For the entries that follow, restate word for word the line containing "one buffer each.", the line containing "- The driver", and every line that lies between them.

Dataset excerpts –
════
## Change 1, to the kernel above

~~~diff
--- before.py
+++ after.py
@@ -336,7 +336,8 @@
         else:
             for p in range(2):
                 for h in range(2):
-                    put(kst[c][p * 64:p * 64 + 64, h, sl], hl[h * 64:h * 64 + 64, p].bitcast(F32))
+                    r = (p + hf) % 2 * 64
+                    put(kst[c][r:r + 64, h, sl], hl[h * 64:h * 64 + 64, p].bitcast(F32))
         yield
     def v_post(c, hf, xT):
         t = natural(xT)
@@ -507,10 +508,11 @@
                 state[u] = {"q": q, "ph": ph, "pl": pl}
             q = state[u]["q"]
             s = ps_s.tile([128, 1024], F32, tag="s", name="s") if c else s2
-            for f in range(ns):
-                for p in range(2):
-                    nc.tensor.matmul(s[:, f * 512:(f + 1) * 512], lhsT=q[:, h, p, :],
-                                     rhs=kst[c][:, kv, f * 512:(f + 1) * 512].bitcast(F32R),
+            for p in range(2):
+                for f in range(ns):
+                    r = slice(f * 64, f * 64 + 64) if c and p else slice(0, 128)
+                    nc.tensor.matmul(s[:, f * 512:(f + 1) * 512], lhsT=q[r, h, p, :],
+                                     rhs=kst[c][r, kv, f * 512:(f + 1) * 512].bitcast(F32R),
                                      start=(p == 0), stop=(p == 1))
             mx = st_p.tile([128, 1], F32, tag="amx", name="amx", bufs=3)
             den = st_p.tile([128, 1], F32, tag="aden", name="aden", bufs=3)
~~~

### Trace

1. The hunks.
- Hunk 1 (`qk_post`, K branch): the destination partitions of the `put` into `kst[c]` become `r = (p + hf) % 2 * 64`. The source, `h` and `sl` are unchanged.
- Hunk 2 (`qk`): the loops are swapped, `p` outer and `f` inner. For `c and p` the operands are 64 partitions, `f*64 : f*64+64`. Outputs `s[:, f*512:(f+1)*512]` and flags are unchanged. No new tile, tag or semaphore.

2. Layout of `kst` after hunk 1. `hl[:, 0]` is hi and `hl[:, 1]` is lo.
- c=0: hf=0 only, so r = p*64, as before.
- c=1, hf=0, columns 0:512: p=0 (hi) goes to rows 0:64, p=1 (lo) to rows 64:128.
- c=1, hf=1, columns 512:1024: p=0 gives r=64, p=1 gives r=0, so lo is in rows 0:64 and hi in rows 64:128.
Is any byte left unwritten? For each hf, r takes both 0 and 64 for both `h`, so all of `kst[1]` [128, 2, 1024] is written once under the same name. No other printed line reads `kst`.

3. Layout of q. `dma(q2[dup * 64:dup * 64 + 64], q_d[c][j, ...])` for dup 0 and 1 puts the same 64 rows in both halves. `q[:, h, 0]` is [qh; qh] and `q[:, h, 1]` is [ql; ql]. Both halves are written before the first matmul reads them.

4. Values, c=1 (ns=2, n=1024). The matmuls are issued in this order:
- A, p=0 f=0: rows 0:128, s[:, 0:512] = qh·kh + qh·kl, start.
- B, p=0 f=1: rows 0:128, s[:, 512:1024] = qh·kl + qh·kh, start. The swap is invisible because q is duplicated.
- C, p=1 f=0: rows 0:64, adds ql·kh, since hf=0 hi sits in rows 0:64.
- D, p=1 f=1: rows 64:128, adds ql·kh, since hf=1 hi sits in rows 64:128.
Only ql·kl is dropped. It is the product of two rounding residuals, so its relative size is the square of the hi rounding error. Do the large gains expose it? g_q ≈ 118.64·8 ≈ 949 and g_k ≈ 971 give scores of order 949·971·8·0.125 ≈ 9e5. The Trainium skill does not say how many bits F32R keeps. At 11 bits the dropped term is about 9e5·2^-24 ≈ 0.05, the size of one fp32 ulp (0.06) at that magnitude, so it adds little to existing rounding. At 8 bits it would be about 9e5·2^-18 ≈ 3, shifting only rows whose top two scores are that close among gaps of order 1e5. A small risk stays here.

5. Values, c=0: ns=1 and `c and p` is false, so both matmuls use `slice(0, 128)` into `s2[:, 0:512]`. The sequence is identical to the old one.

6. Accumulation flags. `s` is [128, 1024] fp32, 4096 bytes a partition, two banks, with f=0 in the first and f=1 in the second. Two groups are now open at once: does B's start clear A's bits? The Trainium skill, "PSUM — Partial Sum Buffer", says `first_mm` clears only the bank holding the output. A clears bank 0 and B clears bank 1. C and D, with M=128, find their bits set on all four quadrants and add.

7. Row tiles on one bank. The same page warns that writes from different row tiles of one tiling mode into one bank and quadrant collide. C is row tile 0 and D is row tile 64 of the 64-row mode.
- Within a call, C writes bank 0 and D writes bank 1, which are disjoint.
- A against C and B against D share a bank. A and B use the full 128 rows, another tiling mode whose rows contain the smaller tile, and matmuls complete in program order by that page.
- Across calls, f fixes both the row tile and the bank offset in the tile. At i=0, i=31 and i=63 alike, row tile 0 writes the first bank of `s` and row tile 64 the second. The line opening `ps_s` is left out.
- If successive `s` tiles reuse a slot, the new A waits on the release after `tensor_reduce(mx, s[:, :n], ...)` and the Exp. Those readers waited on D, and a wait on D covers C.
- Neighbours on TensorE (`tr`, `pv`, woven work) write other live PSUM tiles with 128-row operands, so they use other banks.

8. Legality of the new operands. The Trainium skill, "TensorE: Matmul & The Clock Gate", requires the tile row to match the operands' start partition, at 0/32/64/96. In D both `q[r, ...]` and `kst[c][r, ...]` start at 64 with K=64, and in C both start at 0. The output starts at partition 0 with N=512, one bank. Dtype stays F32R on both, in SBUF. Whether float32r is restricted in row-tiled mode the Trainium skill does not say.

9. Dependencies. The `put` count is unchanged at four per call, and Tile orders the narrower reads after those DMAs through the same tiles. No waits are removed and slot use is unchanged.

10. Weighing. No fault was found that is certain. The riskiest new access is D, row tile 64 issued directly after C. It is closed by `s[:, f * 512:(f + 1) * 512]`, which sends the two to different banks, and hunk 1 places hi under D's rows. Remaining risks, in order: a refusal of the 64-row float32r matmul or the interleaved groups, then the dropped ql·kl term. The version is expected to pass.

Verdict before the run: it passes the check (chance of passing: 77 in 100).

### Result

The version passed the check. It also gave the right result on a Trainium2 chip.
════
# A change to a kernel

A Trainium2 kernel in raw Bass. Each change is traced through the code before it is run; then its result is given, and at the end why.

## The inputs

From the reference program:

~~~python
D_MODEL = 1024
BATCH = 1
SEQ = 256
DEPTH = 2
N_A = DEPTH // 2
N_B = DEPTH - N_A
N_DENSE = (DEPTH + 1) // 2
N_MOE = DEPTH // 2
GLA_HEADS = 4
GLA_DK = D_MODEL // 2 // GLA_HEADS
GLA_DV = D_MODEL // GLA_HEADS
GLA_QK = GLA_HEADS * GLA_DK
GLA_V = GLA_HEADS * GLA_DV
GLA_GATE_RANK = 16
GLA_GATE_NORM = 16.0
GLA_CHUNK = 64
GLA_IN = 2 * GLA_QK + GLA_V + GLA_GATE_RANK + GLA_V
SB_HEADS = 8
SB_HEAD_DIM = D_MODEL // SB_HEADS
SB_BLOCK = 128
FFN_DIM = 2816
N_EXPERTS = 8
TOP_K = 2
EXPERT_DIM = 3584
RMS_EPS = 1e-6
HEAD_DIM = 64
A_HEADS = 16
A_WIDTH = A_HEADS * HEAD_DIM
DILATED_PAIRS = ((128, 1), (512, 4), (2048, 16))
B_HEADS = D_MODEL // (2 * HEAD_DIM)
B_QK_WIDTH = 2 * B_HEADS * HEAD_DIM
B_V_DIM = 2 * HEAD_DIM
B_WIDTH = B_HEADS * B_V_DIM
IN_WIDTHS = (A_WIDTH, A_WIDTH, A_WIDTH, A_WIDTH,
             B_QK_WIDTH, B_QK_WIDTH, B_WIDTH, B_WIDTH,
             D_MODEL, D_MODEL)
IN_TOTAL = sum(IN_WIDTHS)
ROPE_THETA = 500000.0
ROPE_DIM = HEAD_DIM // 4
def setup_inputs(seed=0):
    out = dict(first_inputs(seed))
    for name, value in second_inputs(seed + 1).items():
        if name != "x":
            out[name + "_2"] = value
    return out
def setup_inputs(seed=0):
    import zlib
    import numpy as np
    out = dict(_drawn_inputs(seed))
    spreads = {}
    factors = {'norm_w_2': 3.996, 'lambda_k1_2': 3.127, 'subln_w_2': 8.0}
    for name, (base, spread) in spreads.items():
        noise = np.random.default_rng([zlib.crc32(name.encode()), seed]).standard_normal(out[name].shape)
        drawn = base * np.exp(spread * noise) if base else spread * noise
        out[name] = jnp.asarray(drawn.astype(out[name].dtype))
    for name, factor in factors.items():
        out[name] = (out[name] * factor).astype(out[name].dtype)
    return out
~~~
════
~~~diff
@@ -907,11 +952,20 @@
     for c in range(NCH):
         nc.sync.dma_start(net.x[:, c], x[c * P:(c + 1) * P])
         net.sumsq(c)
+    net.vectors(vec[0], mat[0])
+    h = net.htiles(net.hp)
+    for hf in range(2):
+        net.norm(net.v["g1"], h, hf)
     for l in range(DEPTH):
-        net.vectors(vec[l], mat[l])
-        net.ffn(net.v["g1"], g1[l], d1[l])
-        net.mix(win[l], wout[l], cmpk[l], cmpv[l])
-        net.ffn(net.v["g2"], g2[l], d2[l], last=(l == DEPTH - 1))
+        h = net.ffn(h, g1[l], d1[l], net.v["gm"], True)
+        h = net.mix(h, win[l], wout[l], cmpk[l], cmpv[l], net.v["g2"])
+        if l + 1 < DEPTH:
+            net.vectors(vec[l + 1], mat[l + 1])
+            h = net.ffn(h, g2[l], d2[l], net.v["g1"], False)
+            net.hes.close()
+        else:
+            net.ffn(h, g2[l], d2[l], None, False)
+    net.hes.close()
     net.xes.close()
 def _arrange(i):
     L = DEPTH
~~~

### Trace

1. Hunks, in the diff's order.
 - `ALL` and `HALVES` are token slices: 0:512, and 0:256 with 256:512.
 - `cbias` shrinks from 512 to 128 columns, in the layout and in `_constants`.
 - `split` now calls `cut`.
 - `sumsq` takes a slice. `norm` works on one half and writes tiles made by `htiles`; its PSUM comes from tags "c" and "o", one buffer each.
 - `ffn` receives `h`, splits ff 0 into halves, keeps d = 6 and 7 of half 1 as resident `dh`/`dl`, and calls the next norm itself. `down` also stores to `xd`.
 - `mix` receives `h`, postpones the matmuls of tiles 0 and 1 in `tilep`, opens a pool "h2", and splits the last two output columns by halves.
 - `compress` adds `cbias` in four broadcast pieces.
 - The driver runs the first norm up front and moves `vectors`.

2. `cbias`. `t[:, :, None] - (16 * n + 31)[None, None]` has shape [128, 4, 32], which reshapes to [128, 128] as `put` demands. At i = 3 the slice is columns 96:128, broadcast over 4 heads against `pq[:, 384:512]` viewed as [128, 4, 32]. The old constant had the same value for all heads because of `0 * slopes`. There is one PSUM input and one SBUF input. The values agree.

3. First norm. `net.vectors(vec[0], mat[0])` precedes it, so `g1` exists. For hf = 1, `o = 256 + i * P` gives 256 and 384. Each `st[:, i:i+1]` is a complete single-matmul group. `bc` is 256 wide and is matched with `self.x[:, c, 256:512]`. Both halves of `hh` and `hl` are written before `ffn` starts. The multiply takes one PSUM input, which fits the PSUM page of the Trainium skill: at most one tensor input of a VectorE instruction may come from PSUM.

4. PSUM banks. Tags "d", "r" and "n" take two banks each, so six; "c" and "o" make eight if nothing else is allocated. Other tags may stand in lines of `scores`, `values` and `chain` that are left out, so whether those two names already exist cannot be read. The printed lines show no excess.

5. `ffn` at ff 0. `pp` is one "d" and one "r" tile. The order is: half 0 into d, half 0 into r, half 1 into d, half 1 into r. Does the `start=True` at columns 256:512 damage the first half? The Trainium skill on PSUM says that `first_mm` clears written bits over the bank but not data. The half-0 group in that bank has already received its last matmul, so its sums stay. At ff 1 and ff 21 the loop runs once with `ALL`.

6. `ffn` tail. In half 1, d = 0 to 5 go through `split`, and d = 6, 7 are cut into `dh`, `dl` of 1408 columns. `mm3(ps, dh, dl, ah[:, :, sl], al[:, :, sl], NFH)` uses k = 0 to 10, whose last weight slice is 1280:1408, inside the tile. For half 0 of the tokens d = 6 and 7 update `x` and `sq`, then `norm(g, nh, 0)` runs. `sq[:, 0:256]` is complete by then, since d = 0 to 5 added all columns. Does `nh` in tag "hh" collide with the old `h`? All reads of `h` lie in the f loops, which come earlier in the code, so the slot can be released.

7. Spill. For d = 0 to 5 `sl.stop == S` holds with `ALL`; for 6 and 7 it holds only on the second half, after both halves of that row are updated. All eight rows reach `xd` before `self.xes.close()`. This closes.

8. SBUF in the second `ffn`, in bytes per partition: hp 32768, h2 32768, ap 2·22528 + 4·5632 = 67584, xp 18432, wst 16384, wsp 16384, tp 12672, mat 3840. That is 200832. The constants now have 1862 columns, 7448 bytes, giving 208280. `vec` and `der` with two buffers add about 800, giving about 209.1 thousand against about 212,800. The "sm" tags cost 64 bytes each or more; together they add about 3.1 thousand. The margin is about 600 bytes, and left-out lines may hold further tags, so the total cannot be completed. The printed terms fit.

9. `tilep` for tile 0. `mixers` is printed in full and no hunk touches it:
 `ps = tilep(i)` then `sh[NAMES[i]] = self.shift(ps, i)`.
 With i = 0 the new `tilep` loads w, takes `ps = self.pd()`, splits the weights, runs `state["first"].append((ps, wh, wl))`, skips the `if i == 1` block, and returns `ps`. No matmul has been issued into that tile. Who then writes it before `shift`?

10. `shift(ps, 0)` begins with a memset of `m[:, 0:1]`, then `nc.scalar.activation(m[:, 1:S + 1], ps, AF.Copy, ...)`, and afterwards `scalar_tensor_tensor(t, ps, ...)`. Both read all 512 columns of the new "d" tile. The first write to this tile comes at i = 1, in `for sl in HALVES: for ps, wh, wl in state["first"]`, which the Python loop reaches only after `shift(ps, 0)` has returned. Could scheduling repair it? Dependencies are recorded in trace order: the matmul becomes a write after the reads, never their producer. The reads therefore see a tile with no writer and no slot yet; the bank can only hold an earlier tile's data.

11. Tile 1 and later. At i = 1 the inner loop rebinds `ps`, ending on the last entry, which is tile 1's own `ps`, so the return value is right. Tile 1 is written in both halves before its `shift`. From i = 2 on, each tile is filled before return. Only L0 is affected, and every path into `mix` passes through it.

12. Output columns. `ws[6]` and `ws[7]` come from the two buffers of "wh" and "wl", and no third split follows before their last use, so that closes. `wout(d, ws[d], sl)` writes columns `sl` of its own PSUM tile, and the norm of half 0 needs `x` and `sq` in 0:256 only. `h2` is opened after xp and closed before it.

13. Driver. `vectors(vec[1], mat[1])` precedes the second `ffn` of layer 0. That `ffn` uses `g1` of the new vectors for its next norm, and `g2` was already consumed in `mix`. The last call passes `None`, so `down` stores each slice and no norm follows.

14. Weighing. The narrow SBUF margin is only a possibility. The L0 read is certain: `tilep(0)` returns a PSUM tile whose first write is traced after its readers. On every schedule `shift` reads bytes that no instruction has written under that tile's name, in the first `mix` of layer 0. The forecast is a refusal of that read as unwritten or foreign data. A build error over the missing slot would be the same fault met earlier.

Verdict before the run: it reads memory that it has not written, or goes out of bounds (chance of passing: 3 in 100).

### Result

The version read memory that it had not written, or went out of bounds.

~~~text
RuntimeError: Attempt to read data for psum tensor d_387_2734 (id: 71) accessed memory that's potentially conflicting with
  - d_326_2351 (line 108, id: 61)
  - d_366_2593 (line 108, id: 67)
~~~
════
RESULT –
 - `sumsq` takes a slice. `norm` works on one half and writes tiles made by `htiles`; its PSUM comes from tags "c" and "o", one buffer each.
 - `ffn` receives `h`, splits ff 0 into halves, keeps d = 6 and 7 of half 1 as resident `dh`/`dl`, and calls the next norm itself. `down` also stores to `xd`.
 - `mix` receives `h`, postpones the matmuls of tiles 0 and 1 in `tilep`, opens a pool "h2", and splits the last two output columns by halves.
 - `compress` adds `cbias` in four broadcast pieces.
 - The driver runs the first norm up front and moves `vectors`.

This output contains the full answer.